- _Problem statement_: Look below for the line that has "ACT increment. Closed.". Set down the lines from there through the line that has "12. The same", exactly as written.

-------------------------

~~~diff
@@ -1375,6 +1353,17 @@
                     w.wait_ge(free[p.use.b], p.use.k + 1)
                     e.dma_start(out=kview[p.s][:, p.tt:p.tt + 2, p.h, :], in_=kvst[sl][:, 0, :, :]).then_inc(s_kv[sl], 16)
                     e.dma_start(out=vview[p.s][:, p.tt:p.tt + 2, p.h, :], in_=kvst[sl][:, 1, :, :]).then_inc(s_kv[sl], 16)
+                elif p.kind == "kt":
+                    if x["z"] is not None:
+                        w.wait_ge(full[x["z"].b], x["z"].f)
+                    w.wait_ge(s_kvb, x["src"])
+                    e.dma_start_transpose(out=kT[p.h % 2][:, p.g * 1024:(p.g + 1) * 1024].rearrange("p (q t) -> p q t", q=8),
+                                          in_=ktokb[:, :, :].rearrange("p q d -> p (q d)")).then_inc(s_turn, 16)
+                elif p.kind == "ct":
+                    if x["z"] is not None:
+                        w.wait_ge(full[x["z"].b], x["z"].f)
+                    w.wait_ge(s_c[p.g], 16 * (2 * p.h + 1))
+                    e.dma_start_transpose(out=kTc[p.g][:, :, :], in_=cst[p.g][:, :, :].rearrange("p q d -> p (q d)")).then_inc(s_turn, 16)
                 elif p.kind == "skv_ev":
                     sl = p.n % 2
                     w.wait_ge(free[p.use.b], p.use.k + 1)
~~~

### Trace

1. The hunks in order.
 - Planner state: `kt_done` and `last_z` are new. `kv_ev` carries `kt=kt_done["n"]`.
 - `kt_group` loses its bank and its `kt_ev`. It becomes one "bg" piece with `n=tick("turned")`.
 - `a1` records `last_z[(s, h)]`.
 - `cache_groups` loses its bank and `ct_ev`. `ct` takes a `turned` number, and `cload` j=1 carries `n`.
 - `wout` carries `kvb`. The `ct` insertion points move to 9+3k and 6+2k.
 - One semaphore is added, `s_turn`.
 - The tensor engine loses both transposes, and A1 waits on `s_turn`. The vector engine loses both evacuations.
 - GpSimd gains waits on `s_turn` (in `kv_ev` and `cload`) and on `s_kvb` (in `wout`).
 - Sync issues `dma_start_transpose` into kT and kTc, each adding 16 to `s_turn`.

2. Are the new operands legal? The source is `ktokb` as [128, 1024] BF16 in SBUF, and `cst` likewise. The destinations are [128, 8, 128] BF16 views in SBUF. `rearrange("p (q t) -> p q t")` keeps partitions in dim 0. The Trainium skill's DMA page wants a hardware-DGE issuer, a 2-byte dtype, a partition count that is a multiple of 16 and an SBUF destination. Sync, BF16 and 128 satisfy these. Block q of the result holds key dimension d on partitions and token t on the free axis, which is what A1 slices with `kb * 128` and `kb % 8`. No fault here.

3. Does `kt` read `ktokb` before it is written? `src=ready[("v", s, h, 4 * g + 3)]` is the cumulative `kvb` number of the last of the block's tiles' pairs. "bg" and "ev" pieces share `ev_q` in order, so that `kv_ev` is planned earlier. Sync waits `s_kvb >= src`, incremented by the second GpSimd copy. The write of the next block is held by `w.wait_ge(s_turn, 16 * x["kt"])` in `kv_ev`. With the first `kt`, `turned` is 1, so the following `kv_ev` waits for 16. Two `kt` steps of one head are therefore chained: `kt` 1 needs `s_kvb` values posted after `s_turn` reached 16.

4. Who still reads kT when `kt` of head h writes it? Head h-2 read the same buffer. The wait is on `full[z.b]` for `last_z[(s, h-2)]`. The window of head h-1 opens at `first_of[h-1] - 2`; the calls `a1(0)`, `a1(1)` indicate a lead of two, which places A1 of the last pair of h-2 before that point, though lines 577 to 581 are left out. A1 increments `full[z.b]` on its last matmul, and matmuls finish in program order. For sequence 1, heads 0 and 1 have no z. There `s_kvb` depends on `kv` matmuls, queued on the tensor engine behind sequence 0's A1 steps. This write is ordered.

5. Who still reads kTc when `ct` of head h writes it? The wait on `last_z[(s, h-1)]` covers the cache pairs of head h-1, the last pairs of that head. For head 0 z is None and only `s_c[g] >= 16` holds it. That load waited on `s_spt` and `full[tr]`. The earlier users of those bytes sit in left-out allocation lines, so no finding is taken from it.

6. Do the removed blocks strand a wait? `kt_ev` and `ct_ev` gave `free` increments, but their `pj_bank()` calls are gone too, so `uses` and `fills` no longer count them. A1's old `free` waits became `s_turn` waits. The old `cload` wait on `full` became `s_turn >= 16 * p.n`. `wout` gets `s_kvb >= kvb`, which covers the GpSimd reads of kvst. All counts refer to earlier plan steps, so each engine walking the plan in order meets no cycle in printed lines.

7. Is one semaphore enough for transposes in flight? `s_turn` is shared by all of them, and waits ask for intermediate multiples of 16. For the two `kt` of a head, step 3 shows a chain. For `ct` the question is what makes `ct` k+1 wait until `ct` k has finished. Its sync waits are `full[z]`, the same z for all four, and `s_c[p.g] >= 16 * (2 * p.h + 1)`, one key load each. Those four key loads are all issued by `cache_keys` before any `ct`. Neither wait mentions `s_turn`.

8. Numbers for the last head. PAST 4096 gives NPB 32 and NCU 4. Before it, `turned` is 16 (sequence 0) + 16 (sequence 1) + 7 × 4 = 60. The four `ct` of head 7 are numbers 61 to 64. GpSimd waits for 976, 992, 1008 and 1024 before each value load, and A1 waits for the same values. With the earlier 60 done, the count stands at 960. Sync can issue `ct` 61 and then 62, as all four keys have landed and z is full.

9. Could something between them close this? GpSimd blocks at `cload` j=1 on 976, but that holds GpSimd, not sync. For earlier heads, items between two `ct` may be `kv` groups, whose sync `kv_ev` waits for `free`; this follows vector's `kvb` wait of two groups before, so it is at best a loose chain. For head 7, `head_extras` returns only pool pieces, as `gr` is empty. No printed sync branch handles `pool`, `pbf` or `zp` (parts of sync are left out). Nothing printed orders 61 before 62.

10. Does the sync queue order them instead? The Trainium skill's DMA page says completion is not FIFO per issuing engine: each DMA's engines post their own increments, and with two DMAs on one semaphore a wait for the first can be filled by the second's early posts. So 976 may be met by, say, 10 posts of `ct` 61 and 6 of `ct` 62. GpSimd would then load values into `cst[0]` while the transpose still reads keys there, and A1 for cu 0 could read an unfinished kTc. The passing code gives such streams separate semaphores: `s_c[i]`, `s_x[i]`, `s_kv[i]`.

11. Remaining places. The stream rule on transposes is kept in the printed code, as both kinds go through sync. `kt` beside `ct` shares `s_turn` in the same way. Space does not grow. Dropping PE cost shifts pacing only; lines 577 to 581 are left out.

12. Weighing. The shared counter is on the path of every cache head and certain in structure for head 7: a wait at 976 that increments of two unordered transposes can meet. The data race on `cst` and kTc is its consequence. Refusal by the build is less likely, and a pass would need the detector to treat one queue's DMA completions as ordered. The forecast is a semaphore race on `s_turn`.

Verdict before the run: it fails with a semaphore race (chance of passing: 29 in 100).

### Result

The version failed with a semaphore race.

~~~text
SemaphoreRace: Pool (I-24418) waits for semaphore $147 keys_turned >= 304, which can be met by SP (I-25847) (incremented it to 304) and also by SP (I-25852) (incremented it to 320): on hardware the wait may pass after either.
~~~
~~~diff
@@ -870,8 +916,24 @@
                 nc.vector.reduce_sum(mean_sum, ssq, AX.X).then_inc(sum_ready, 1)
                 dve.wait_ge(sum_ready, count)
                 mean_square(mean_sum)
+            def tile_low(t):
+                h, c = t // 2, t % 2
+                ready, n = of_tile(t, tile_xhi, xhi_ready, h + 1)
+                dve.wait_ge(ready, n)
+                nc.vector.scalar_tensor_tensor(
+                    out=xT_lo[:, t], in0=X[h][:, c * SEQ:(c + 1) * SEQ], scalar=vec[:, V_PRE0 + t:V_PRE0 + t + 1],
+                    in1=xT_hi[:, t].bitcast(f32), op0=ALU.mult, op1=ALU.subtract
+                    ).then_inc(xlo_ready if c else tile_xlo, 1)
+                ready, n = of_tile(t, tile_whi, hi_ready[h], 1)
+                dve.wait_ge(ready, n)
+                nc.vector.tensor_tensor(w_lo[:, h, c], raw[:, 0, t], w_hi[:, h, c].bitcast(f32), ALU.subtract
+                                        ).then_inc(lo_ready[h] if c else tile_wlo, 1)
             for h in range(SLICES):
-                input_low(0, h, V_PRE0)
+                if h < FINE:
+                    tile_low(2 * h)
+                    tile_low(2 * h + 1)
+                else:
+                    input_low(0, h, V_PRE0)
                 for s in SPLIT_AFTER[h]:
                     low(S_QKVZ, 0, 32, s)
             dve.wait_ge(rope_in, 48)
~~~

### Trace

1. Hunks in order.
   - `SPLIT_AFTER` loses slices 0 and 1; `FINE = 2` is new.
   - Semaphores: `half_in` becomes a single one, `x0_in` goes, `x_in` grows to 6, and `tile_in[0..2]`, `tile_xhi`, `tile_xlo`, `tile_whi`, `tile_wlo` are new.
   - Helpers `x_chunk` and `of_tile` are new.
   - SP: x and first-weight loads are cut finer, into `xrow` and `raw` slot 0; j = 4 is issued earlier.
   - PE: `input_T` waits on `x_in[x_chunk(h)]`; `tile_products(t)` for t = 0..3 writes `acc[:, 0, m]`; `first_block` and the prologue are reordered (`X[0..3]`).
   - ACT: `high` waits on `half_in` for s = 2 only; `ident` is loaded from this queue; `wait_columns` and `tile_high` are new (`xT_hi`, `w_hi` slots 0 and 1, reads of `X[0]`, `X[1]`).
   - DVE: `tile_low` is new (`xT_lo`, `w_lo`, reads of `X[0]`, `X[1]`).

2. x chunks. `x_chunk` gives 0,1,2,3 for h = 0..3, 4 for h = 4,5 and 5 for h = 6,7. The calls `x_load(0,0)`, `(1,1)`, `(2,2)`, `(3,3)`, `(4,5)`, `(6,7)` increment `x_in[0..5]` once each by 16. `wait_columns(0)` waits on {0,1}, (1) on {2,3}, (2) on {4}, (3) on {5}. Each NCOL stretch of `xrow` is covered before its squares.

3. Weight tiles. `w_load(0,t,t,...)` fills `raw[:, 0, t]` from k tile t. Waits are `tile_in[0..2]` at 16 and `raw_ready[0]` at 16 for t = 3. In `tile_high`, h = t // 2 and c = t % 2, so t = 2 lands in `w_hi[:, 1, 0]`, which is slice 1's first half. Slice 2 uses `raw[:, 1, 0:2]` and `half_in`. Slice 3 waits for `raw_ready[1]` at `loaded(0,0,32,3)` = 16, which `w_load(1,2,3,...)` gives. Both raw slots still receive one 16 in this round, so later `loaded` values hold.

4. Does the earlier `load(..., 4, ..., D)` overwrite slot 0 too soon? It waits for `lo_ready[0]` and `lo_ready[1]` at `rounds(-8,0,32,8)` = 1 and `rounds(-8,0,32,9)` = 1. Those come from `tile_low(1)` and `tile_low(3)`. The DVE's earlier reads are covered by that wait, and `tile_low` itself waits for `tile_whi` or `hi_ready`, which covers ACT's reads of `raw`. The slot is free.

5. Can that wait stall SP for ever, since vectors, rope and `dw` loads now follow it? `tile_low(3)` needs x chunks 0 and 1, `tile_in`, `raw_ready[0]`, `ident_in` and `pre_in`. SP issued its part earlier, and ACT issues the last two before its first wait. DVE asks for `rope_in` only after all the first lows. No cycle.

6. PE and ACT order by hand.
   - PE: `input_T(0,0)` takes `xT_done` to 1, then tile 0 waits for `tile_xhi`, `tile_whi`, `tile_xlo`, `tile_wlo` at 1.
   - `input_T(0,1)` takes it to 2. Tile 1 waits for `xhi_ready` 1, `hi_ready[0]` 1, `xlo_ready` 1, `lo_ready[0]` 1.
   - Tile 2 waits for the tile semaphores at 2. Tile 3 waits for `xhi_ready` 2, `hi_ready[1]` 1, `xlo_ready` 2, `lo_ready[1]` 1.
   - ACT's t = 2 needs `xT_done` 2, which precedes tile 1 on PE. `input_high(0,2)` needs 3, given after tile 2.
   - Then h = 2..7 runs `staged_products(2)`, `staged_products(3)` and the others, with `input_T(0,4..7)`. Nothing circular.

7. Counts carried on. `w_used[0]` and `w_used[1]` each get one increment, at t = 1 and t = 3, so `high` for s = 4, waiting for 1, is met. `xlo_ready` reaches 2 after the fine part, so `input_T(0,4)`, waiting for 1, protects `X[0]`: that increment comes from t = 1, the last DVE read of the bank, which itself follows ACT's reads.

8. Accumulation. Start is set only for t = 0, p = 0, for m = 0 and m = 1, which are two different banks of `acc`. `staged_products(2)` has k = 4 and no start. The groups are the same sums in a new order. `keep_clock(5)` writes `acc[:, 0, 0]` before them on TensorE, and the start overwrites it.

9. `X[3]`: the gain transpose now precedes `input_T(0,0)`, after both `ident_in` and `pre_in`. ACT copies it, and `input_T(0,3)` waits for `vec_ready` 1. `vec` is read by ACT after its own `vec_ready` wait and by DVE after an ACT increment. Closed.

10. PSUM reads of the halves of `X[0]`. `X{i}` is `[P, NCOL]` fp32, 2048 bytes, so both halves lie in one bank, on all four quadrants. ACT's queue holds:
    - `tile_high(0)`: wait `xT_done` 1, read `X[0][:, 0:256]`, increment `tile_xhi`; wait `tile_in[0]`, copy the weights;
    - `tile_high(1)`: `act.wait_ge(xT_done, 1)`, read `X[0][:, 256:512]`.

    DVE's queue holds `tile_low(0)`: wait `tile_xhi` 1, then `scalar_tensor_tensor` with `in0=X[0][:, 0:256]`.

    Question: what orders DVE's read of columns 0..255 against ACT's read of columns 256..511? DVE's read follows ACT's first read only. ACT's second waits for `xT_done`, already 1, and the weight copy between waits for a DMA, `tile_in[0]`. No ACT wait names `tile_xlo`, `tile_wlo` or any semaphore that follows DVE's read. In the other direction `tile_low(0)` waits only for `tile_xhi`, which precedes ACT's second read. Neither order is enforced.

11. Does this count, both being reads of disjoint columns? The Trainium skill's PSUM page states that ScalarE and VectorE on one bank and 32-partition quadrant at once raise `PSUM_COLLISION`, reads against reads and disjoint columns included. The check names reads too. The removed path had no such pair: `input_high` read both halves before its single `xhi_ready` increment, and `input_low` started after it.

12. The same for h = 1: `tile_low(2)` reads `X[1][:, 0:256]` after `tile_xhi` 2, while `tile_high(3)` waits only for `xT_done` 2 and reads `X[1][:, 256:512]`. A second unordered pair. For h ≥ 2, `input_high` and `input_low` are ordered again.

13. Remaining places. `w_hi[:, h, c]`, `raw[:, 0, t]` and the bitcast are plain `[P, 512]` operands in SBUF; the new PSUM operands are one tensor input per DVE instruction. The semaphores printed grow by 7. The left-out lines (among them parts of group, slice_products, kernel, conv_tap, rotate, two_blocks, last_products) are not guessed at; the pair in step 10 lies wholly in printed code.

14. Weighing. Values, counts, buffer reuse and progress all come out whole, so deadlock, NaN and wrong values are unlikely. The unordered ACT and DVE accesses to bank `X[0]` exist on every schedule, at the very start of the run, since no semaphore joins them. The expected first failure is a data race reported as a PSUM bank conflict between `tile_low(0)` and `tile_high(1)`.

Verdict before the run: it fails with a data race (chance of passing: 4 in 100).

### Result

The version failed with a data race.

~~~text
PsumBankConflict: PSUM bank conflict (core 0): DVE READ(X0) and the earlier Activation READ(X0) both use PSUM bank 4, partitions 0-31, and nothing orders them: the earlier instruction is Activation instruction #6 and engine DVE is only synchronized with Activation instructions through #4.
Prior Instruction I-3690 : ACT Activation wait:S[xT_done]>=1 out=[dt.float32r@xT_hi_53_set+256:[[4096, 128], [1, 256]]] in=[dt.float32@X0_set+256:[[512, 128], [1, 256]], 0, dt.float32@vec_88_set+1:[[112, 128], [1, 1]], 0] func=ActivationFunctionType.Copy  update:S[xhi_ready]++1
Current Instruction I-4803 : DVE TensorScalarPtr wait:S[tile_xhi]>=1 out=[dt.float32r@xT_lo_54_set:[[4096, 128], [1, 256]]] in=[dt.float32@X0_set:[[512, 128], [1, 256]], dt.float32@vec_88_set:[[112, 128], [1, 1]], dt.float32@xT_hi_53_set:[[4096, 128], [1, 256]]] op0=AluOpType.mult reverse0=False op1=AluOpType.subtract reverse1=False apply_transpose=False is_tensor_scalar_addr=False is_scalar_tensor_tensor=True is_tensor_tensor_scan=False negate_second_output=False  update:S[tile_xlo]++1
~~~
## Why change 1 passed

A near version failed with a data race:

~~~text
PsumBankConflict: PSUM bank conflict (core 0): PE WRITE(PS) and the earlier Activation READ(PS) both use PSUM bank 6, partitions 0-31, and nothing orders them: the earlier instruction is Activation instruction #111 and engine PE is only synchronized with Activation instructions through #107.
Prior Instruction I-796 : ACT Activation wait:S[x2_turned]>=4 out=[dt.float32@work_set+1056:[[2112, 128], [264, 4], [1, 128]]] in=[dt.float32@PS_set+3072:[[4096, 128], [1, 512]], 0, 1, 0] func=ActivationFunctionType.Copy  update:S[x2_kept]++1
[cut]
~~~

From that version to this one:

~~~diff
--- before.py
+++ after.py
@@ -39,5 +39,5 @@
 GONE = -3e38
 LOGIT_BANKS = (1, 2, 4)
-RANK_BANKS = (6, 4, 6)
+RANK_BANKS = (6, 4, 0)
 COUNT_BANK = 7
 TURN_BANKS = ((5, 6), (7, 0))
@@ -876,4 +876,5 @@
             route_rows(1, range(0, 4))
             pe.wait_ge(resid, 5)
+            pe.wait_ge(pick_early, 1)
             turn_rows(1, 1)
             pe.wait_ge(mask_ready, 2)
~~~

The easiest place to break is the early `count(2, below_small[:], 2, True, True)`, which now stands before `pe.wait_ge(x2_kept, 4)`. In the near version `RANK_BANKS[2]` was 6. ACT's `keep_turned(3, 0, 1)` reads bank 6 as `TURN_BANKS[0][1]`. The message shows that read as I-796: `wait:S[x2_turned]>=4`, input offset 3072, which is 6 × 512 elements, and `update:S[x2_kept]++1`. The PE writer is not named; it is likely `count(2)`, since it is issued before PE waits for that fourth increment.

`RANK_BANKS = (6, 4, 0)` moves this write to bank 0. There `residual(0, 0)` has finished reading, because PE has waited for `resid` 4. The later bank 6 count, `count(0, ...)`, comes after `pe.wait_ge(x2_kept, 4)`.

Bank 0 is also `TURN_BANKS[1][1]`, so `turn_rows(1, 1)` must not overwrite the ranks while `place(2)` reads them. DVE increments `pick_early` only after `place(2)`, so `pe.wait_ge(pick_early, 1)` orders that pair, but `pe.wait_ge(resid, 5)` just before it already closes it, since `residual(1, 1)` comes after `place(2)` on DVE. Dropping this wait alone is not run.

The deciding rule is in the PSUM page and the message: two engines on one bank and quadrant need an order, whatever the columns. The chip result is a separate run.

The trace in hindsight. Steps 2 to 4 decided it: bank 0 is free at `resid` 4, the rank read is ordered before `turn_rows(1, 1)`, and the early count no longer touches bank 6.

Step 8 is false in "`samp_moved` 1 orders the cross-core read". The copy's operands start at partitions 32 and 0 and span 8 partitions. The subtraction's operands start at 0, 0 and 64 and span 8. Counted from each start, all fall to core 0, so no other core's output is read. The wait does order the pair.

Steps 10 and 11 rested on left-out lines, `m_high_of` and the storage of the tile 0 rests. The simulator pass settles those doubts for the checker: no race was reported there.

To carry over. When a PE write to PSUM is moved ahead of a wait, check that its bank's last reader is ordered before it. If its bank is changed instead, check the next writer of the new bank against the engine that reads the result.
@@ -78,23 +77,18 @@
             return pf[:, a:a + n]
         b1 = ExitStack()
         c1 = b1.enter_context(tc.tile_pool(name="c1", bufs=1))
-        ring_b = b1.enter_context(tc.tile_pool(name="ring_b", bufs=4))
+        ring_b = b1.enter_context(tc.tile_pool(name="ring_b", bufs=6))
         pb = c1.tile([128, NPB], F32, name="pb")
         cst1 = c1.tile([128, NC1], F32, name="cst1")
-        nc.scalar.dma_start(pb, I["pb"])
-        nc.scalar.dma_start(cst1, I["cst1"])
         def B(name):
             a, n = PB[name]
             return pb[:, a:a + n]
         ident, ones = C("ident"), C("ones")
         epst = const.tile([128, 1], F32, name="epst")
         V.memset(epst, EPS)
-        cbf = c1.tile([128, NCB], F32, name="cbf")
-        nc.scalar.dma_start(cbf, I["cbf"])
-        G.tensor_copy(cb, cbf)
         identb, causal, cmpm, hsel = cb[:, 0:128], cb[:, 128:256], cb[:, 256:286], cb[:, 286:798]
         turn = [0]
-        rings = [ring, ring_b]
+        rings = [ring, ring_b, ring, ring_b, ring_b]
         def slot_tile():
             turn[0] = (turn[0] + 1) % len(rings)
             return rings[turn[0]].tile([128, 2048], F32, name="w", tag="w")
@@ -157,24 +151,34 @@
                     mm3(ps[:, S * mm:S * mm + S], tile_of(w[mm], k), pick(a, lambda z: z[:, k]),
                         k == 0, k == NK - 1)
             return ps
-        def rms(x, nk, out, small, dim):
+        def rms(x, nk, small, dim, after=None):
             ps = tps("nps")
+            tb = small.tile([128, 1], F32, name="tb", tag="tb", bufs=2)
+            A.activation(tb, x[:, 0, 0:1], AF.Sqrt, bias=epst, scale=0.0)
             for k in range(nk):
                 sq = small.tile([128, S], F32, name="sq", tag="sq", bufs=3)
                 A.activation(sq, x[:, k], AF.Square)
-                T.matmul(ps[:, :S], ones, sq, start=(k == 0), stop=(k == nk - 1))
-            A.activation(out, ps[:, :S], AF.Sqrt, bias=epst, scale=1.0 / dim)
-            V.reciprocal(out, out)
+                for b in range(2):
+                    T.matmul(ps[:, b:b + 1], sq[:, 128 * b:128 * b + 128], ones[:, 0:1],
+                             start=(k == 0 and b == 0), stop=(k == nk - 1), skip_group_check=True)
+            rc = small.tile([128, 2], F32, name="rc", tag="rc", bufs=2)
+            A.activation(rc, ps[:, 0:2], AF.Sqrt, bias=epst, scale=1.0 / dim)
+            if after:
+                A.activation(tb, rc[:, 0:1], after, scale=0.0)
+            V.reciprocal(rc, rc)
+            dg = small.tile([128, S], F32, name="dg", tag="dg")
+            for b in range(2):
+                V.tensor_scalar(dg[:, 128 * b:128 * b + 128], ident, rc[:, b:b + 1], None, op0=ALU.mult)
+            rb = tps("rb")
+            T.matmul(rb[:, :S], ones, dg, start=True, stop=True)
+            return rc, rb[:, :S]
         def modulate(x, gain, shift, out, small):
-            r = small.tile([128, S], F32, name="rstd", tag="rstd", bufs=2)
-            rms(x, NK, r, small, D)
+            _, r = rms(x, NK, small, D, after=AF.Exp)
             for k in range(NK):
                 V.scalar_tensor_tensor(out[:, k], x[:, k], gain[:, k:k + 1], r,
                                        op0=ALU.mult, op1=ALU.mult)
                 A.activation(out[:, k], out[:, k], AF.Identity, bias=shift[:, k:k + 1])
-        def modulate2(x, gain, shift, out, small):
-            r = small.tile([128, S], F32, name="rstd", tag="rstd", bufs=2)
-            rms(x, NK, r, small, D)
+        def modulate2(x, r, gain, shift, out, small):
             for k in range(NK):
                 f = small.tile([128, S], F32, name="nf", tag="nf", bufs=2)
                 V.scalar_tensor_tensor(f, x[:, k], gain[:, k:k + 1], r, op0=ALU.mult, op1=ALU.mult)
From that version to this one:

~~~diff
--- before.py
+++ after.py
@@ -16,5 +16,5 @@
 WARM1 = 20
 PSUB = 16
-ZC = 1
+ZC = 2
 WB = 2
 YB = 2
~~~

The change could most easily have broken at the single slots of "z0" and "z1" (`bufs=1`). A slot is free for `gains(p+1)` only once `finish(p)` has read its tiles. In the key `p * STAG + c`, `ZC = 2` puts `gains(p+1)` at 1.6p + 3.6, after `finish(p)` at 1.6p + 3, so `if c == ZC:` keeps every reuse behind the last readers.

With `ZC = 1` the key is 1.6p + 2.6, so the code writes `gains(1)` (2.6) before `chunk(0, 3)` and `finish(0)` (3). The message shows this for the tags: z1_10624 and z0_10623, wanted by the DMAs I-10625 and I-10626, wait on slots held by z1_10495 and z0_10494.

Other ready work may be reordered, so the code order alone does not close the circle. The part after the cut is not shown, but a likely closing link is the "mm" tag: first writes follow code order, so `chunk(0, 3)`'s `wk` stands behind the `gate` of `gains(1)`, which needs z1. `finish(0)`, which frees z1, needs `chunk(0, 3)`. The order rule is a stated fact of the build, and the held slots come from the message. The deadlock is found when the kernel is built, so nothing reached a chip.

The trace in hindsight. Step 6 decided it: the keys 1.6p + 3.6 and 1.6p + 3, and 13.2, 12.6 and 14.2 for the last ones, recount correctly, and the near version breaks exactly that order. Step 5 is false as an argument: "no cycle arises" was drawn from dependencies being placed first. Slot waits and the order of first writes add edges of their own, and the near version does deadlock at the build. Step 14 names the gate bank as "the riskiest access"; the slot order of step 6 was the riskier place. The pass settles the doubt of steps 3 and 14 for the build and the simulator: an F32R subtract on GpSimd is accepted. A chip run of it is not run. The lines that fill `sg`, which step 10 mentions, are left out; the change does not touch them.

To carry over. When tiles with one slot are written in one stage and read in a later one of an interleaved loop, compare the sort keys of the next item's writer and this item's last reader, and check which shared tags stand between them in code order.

-------------------------

- _Task result_:
9. `X[3]`: the gain transpose now precedes `input_T(0,0)`, after both `ident_in` and `pre_in`. ACT copies it, and `input_T(0,3)` waits for `vec_ready` 1. `vec` is read by ACT after its own `vec_ready` wait and by DVE after an ACT increment. Closed.

10. PSUM reads of the halves of `X[0]`. `X{i}` is `[P, NCOL]` fp32, 2048 bytes, so both halves lie in one bank, on all four quadrants. ACT's queue holds:
    - `tile_high(0)`: wait `xT_done` 1, read `X[0][:, 0:256]`, increment `tile_xhi`; wait `tile_in[0]`, copy the weights;
    - `tile_high(1)`: `act.wait_ge(xT_done, 1)`, read `X[0][:, 256:512]`.

    DVE's queue holds `tile_low(0)`: wait `tile_xhi` 1, then `scalar_tensor_tensor` with `in0=X[0][:, 0:256]`.

    Question: what orders DVE's read of columns 0..255 against ACT's read of columns 256..511? DVE's read follows ACT's first read only. ACT's second waits for `xT_done`, already 1, and the weight copy between waits for a DMA, `tile_in[0]`. No ACT wait names `tile_xlo`, `tile_wlo` or any semaphore that follows DVE's read. In the other direction `tile_low(0)` waits only for `tile_xhi`, which precedes ACT's second read. Neither order is enforced.

11. Does this count, both being reads of disjoint columns? The Trainium skill's PSUM page states that ScalarE and VectorE on one bank and 32-partition quadrant at once raise `PSUM_COLLISION`, reads against reads and disjoint columns included. The check names reads too. The removed path had no such pair: `input_high` read both halves before its single `xhi_ready` increment, and `input_low` started after it.

12. The same for h = 1: `tile_low(2)` reads `X[1][:, 0:256]` after `tile_xhi` 2, while `tile_high(3)` waits only for `xT_done` 2 and reads `X[1][:, 256:512]`. A second unordered pair. For h ≥ 2, `input_high` and `input_low` are ordered again.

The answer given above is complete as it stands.